> **Problem requirements**
Which lines of the listing below contain the word "rule"? Copy each of them.

> **Given entries**
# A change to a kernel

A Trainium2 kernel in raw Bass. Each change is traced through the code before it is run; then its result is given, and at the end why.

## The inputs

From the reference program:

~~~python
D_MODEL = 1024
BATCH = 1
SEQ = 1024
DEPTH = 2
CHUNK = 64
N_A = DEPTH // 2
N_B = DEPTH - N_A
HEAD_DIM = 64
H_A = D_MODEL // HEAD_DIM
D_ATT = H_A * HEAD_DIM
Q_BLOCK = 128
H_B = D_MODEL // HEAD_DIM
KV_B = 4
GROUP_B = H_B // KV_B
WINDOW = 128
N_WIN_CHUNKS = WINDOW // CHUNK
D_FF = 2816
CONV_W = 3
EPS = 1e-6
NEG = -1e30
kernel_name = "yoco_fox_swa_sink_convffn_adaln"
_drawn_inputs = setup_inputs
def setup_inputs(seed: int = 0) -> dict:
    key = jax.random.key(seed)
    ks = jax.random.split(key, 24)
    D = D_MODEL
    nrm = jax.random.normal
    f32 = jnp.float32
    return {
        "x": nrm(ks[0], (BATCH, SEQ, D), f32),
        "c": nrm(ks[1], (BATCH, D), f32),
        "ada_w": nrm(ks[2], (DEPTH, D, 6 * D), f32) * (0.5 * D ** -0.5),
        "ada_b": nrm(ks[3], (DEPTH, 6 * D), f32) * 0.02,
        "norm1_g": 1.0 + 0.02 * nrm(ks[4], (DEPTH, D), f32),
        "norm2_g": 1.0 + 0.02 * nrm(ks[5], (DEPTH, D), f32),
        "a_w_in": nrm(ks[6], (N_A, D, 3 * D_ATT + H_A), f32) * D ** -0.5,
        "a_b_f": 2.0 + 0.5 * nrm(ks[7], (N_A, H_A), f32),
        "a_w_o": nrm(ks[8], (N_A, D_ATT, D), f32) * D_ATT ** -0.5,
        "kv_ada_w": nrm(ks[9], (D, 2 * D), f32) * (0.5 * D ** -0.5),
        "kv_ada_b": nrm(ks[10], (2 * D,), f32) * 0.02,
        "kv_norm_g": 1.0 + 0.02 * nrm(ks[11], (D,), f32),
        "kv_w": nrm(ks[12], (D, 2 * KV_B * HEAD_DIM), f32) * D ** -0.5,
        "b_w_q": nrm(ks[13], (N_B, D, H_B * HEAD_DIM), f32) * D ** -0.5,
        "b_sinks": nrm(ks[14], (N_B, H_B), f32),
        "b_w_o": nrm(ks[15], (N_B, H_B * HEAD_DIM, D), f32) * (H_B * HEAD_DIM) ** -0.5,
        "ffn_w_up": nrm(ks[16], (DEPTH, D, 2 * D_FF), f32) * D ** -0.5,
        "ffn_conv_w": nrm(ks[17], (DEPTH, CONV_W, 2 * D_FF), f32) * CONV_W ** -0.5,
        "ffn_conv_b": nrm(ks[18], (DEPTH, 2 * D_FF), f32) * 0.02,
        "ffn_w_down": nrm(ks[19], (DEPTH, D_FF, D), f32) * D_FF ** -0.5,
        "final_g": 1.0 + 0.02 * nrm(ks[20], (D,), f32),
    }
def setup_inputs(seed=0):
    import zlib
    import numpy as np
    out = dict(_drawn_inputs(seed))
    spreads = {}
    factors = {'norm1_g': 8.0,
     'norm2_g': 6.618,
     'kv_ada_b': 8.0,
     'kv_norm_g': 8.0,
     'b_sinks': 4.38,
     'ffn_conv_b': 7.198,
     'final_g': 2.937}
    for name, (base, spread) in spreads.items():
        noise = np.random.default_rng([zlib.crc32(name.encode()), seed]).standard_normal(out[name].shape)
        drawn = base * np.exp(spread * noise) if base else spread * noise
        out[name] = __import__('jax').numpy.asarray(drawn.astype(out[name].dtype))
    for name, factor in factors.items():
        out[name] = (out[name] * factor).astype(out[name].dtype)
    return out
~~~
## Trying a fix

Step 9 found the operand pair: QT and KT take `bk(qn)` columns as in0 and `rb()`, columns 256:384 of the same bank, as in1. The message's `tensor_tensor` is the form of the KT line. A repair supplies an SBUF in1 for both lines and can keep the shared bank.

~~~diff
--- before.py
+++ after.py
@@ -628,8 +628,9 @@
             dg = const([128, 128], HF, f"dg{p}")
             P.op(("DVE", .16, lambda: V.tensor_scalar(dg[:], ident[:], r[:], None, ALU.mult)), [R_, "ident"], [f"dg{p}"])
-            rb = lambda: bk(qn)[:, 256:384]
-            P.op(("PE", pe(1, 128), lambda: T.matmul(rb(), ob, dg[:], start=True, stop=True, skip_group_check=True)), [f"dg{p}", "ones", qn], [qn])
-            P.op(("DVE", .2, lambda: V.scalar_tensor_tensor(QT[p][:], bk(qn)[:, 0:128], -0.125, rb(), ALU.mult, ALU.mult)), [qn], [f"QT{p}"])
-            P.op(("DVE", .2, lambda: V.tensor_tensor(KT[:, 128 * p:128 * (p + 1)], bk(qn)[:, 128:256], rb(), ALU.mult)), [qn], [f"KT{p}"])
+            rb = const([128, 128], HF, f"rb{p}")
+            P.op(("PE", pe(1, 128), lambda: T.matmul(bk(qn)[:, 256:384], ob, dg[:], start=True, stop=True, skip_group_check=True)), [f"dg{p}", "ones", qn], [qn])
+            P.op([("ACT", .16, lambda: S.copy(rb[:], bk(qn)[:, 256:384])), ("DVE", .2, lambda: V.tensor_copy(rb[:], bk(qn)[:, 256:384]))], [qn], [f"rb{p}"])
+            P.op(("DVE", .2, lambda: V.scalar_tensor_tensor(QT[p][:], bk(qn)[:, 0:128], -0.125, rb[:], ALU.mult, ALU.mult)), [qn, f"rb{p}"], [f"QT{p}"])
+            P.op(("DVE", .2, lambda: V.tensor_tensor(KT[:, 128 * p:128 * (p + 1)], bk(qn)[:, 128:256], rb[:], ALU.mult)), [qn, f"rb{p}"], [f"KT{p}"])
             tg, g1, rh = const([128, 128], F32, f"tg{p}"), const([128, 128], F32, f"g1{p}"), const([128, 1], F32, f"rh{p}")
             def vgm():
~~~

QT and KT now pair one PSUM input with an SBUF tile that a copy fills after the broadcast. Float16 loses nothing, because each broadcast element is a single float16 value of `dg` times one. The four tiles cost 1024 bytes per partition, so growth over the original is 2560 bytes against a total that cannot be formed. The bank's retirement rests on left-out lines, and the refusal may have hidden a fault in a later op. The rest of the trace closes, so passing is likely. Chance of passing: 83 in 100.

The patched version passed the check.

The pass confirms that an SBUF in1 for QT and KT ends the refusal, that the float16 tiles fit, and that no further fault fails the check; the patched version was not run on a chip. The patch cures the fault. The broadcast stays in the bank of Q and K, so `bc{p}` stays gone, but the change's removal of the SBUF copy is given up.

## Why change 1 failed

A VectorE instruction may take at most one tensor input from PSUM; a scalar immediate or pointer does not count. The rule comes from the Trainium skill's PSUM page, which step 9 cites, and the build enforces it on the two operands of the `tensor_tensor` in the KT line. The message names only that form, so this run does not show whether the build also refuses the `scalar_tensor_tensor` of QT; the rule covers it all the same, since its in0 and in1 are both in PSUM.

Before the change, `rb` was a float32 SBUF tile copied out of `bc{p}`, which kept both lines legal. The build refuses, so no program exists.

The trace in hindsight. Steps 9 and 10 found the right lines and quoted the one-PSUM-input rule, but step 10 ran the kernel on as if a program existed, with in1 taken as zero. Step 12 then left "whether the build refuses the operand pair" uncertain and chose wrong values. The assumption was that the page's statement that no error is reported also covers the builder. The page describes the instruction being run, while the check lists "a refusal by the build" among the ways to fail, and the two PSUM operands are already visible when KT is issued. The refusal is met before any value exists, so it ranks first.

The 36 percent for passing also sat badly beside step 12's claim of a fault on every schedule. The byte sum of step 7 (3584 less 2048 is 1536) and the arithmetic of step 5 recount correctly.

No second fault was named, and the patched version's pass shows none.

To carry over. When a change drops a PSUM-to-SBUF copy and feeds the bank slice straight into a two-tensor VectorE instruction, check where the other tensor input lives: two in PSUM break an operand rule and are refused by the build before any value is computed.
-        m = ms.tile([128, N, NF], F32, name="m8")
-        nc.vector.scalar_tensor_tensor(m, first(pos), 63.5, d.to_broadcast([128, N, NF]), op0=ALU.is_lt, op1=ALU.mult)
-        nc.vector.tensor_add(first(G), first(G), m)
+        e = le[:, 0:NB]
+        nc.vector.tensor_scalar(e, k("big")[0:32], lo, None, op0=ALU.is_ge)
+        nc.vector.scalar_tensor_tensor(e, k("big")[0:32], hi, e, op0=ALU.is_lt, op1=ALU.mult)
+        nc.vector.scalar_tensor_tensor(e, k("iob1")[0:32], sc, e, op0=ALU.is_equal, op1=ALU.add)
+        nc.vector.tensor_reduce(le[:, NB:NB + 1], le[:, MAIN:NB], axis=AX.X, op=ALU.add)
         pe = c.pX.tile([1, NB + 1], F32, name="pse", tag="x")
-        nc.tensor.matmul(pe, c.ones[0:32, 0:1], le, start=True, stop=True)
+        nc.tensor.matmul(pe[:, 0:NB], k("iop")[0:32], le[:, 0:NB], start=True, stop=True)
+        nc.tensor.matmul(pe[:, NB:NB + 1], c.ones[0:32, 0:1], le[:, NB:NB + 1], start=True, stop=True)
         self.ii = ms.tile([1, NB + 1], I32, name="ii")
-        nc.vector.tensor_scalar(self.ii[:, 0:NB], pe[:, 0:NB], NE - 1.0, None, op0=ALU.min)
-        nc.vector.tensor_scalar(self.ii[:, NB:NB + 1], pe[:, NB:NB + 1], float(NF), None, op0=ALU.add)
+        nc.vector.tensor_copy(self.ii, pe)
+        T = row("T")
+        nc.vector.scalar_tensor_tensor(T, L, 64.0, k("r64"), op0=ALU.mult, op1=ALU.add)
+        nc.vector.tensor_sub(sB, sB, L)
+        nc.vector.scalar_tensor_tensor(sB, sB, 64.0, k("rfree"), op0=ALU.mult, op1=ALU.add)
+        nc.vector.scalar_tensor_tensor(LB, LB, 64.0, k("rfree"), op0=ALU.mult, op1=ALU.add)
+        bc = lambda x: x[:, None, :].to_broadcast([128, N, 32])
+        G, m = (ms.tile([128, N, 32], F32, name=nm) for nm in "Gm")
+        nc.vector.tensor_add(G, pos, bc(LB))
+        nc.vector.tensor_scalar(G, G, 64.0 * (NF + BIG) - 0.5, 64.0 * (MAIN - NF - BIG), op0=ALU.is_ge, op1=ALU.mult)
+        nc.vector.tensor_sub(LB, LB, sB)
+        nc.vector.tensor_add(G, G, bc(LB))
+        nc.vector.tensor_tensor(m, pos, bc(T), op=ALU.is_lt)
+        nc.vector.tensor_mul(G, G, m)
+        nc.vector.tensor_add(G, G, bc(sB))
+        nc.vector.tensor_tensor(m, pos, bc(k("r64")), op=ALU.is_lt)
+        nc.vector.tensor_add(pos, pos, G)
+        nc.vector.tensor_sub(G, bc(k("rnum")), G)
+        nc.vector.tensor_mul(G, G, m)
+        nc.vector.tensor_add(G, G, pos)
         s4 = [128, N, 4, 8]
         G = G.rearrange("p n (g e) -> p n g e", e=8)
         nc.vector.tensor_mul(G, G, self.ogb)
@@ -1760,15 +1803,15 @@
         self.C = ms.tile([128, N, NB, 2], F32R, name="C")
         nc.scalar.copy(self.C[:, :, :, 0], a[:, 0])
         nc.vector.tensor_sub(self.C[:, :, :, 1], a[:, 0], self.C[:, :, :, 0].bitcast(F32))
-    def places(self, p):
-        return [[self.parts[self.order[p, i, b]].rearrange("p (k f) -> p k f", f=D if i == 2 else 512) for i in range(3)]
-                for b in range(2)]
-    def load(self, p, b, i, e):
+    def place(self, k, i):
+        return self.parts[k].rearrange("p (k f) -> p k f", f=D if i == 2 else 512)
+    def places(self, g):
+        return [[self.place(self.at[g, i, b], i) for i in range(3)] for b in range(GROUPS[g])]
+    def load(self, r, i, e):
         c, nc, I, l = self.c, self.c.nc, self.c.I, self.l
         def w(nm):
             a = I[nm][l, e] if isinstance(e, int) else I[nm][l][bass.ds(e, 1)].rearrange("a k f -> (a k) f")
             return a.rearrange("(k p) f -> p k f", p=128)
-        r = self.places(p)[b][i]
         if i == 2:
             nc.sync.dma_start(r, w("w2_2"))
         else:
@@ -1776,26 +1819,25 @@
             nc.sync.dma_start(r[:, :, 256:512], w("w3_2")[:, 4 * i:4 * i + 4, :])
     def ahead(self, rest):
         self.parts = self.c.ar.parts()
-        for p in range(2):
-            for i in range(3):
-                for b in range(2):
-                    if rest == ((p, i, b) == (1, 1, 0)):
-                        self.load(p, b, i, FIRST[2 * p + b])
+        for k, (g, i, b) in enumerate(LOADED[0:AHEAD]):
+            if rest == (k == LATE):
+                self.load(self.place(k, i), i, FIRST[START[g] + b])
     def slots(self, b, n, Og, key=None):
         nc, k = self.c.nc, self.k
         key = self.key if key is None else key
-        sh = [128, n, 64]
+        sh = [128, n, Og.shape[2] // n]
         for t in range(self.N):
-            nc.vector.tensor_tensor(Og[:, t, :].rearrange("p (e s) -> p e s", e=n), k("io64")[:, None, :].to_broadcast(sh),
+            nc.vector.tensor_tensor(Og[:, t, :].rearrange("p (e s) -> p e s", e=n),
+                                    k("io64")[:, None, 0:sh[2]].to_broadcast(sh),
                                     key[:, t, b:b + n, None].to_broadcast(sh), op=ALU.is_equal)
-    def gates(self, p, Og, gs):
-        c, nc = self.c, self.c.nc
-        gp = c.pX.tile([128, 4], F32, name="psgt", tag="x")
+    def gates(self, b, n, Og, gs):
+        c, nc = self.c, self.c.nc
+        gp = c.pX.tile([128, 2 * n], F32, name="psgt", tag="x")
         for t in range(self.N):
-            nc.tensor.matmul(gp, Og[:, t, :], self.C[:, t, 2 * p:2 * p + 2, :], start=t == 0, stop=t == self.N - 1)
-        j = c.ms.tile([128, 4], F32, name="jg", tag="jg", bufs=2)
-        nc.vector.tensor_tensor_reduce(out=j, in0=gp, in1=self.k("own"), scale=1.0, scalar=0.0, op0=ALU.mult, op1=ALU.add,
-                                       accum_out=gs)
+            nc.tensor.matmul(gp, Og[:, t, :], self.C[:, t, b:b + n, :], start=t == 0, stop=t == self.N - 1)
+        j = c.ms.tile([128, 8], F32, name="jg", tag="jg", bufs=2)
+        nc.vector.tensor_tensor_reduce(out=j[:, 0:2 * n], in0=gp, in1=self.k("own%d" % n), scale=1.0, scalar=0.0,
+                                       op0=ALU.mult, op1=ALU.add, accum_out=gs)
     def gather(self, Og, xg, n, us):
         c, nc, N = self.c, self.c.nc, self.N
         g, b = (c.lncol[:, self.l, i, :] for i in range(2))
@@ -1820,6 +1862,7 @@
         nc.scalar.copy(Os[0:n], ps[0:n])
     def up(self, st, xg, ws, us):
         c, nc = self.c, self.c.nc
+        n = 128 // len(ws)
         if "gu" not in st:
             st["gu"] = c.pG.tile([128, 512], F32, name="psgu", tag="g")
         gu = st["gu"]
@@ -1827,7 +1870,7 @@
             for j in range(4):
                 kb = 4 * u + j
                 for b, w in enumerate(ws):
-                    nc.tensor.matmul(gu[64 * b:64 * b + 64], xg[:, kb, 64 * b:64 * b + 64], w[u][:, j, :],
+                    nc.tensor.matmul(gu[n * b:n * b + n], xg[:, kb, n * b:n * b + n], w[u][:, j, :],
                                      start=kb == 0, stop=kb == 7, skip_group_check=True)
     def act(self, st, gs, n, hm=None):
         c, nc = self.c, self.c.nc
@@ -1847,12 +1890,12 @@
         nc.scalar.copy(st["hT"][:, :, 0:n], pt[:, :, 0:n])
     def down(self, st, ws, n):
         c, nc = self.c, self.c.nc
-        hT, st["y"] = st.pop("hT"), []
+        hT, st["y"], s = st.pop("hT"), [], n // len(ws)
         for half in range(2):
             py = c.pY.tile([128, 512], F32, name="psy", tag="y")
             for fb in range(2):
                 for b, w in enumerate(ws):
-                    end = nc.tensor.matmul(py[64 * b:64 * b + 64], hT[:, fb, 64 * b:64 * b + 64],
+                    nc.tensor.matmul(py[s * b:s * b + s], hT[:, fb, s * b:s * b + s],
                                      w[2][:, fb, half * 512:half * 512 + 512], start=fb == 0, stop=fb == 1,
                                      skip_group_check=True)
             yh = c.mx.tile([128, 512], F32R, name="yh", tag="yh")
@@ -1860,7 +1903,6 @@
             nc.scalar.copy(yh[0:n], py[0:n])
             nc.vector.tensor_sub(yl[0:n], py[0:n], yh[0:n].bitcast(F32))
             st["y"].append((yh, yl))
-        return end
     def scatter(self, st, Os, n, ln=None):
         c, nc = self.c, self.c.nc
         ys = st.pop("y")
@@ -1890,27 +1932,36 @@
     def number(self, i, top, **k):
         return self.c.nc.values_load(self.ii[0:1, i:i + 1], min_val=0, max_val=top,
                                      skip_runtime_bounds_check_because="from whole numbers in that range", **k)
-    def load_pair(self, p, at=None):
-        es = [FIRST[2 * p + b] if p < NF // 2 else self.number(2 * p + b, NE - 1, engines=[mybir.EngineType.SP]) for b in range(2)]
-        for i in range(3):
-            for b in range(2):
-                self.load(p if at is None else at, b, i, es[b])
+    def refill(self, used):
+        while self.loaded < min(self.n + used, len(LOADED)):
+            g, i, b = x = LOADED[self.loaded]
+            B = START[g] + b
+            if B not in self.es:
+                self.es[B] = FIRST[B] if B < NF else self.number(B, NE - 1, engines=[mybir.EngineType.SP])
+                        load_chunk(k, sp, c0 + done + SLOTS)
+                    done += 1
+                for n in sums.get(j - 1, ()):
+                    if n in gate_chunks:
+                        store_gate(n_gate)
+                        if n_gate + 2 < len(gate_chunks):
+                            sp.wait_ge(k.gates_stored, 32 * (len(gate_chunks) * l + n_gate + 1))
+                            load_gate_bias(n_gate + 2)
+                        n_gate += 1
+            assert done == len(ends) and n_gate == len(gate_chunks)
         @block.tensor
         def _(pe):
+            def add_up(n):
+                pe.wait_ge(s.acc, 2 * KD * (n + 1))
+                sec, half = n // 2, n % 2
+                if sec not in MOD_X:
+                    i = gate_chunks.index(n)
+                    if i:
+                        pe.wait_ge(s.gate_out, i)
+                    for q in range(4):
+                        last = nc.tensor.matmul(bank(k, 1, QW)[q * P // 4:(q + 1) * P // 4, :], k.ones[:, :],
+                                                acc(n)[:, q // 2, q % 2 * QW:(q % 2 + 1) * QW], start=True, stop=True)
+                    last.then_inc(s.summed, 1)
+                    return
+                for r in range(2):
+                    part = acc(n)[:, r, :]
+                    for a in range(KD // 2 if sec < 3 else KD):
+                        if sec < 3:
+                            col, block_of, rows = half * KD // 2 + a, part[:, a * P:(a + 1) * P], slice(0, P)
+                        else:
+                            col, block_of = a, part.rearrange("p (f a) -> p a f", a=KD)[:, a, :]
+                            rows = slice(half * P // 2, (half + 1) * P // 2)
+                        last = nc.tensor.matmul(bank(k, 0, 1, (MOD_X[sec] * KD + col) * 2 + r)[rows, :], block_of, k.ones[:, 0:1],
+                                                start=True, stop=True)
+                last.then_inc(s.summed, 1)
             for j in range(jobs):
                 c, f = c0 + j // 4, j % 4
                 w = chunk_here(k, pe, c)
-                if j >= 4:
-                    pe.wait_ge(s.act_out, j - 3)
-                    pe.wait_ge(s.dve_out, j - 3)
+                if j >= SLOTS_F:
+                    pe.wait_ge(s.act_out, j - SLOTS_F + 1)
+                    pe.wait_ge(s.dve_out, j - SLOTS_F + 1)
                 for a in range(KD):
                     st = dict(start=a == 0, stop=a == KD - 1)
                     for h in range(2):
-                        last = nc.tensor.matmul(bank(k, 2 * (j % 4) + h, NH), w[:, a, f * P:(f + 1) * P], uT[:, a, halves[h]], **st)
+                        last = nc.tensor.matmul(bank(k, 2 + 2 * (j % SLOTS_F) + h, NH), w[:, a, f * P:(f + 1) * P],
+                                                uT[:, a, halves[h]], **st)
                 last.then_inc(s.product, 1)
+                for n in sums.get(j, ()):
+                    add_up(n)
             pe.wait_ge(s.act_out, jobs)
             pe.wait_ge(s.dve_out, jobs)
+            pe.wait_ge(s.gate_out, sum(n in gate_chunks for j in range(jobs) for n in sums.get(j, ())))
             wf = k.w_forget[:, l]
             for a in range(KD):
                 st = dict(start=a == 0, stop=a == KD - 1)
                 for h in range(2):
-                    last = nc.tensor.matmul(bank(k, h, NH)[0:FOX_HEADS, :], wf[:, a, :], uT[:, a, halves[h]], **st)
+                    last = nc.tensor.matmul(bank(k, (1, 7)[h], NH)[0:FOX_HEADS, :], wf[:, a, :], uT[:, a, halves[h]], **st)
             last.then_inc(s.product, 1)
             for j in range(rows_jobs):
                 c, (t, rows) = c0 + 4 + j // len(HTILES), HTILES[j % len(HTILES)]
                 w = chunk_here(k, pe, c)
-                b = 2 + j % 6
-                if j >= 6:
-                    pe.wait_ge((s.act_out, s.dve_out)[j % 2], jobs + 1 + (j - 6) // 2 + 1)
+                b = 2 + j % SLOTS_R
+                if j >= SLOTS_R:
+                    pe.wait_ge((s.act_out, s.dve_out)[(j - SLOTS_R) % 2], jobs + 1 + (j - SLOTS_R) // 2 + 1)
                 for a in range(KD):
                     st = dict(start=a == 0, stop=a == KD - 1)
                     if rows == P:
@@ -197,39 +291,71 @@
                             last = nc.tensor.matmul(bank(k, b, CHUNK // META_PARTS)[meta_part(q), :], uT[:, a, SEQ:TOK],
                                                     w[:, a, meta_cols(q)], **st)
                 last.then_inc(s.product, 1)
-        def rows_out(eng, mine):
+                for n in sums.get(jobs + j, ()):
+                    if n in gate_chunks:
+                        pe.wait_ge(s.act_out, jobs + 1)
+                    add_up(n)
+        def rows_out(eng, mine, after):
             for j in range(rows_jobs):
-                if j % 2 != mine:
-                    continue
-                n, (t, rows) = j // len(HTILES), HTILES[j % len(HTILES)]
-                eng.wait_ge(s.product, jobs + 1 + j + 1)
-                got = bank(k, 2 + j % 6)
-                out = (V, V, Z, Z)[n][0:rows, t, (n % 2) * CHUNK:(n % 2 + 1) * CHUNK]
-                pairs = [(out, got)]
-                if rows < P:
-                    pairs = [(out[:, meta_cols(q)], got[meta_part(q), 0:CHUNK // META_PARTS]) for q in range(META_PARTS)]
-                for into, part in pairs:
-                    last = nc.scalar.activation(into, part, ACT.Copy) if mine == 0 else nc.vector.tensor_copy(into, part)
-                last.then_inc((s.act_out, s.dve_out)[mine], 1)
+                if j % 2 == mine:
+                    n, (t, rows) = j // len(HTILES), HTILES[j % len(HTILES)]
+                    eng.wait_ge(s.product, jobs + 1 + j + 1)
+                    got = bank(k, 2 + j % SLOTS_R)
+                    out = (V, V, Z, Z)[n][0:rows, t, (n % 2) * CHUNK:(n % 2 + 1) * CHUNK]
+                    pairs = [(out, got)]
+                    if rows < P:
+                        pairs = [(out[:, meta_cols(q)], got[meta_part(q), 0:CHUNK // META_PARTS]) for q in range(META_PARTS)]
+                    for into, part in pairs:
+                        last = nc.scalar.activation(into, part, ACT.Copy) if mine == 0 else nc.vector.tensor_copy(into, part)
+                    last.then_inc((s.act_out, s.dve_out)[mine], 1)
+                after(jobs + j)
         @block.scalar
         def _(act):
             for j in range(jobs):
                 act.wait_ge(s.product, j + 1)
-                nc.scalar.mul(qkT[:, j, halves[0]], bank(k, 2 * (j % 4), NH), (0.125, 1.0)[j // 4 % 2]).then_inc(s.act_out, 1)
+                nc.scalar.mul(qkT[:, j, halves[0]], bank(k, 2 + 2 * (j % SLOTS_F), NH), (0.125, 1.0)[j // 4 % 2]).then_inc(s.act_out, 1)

> **Result below**
A VectorE instruction may take at most one tensor input from PSUM; a scalar immediate or pointer does not count. The rule comes from the Trainium skill's PSUM page, which step 9 cites, and the build enforces it on the two operands of the `tensor_tensor` in the KT line. The message names only that form, so this run does not show whether the build also refuses the `scalar_tensor_tensor` of QT; the rule covers it all the same, since its in0 and in1 are both in PSUM.
The trace in hindsight. Steps 9 and 10 found the right lines and quoted the one-PSUM-input rule, but step 10 ran the kernel on as if a program existed, with in1 taken as zero. Step 12 then left "whether the build refuses the operand pair" uncertain and chose wrong values. The assumption was that the page's statement that no error is reported also covers the builder. The page describes the instruction being run, while the check lists "a refusal by the build" among the ways to fail, and the two PSUM operands are already visible when KT is issued. The refusal is met before any value exists, so it ranks first.
To carry over. When a change drops a PSUM-to-SBUF copy and feeds the bank slice straight into a two-tensor VectorE instruction, check where the other tensor input lives: two in PSUM break an operand rule and are refused by the build before any value is computed.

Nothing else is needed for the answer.